[Given data — start]
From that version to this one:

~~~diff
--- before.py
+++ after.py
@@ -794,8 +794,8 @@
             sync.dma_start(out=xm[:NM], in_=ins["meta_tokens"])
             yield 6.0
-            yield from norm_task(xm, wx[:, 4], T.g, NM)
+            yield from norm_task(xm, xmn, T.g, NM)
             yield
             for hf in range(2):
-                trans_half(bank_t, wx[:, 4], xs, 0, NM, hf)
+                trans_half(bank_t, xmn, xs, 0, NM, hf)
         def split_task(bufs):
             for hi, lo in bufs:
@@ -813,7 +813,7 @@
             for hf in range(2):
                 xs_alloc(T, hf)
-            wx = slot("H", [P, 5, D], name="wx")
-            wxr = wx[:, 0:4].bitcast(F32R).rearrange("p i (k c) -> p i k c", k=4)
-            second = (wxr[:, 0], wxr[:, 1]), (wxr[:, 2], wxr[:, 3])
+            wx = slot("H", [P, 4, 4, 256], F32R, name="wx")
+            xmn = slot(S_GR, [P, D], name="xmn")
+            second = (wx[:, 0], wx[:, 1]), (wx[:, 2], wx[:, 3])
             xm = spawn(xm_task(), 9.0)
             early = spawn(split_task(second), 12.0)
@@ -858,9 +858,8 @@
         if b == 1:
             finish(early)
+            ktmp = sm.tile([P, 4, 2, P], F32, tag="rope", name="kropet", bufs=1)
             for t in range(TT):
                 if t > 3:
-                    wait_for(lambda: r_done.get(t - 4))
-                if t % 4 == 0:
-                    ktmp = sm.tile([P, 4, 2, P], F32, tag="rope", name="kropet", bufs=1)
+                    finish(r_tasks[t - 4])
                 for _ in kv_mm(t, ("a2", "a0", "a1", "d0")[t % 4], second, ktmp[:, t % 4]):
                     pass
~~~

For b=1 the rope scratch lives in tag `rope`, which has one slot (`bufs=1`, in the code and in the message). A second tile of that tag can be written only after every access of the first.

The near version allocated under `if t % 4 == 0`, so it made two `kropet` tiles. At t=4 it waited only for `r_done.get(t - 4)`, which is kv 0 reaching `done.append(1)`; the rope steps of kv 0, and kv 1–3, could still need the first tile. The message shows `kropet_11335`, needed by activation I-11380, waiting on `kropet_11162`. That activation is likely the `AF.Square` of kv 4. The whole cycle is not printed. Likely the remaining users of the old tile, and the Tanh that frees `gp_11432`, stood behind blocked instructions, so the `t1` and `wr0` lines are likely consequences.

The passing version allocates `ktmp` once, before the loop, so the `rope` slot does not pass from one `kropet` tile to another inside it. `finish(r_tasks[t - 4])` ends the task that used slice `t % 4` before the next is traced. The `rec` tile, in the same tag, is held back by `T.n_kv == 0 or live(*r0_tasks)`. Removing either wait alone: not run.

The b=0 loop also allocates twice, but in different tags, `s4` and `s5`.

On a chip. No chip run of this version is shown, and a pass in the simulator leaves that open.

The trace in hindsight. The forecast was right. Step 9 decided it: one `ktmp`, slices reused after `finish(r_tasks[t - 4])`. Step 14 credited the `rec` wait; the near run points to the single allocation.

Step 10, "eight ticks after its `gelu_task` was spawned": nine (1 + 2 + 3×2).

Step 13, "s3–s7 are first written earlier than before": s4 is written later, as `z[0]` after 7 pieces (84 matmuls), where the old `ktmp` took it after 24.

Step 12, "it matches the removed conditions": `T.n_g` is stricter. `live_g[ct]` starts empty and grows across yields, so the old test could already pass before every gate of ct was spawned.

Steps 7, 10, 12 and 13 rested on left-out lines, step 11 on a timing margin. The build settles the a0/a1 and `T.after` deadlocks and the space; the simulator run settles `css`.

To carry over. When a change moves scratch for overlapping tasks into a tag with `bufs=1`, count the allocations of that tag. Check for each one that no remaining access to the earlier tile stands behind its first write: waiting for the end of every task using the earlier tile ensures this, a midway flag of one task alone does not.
[Given data — finish]
▶ _Your objective_
In full and without alteration, return the listing above.

▶ _Output of the exercise_
From that version to this one:

~~~diff
--- before.py
+++ after.py
@@ -794,8 +794,8 @@
             sync.dma_start(out=xm[:NM], in_=ins["meta_tokens"])
             yield 6.0
-            yield from norm_task(xm, wx[:, 4], T.g, NM)
+            yield from norm_task(xm, xmn, T.g, NM)
             yield
             for hf in range(2):
-                trans_half(bank_t, wx[:, 4], xs, 0, NM, hf)
+                trans_half(bank_t, xmn, xs, 0, NM, hf)
         def split_task(bufs):
             for hi, lo in bufs:
@@ -813,7 +813,7 @@
             for hf in range(2):
                 xs_alloc(T, hf)
-            wx = slot("H", [P, 5, D], name="wx")
-            wxr = wx[:, 0:4].bitcast(F32R).rearrange("p i (k c) -> p i k c", k=4)
-            second = (wxr[:, 0], wxr[:, 1]), (wxr[:, 2], wxr[:, 3])
+            wx = slot("H", [P, 4, 4, 256], F32R, name="wx")
+            xmn = slot(S_GR, [P, D], name="xmn")
+            second = (wx[:, 0], wx[:, 1]), (wx[:, 2], wx[:, 3])
             xm = spawn(xm_task(), 9.0)
             early = spawn(split_task(second), 12.0)
@@ -858,9 +858,8 @@
         if b == 1:
             finish(early)
+            ktmp = sm.tile([P, 4, 2, P], F32, tag="rope", name="kropet", bufs=1)
             for t in range(TT):
                 if t > 3:
-                    wait_for(lambda: r_done.get(t - 4))
-                if t % 4 == 0:
-                    ktmp = sm.tile([P, 4, 2, P], F32, tag="rope", name="kropet", bufs=1)
+                    finish(r_tasks[t - 4])
                 for _ in kv_mm(t, ("a2", "a0", "a1", "d0")[t % 4], second, ktmp[:, t % 4]):
                     pass
~~~

For b=1 the rope scratch lives in tag `rope`, which has one slot (`bufs=1`, in the code and in the message). A second tile of that tag can be written only after every access of the first.

The near version allocated under `if t % 4 == 0`, so it made two `kropet` tiles. At t=4 it waited only for `r_done.get(t - 4)`, which is kv 0 reaching `done.append(1)`; the rope steps of kv 0, and kv 1–3, could still need the first tile. The message shows `kropet_11335`, needed by activation I-11380, waiting on `kropet_11162`. That activation is likely the `AF.Square` of kv 4. The whole cycle is not printed. Likely the remaining users of the old tile, and the Tanh that frees `gp_11432`, stood behind blocked instructions, so the `t1` and `wr0` lines are likely consequences.

The passing version allocates `ktmp` once, before the loop, so the `rope` slot does not pass from one `kropet` tile to another inside it. `finish(r_tasks[t - 4])` ends the task that used slice `t % 4` before the next is traced. The `rec` tile, in the same tag, is held back by `T.n_kv == 0 or live(*r0_tasks)`. Removing either wait alone: not run.

The b=0 loop also allocates twice, but in different tags, `s4` and `s5`.

On a chip. No chip run of this version is shown, and a pass in the simulator leaves that open.

The trace in hindsight. The forecast was right. Step 9 decided it: one `ktmp`, slices reused after `finish(r_tasks[t - 4])`. Step 14 credited the `rec` wait; the near run points to the single allocation.

Step 10, "eight ticks after its `gelu_task` was spawned": nine (1 + 2 + 3×2).

Step 13, "s3–s7 are first written earlier than before": s4 is written later, as `z[0]` after 7 pieces (84 matmuls), where the old `ktmp` took it after 24.

Step 12, "it matches the removed conditions": `T.n_g` is stricter. `live_g[ct]` starts empty and grows across yields, so the old test could already pass before every gate of ct was spawned.

Steps 7, 10, 12 and 13 rested on left-out lines, step 11 on a timing margin. The build settles the a0/a1 and `T.after` deadlocks and the space; the simulator run settles `css`.

To carry over. When a change moves scratch for overlapping tasks into a tag with `bufs=1`, count the allocations of that tag. Check for each one that no remaining access to the earlier tile stands behind its first write: waiting for the end of every task using the earlier tile ensures this, a midway flag of one task alone does not.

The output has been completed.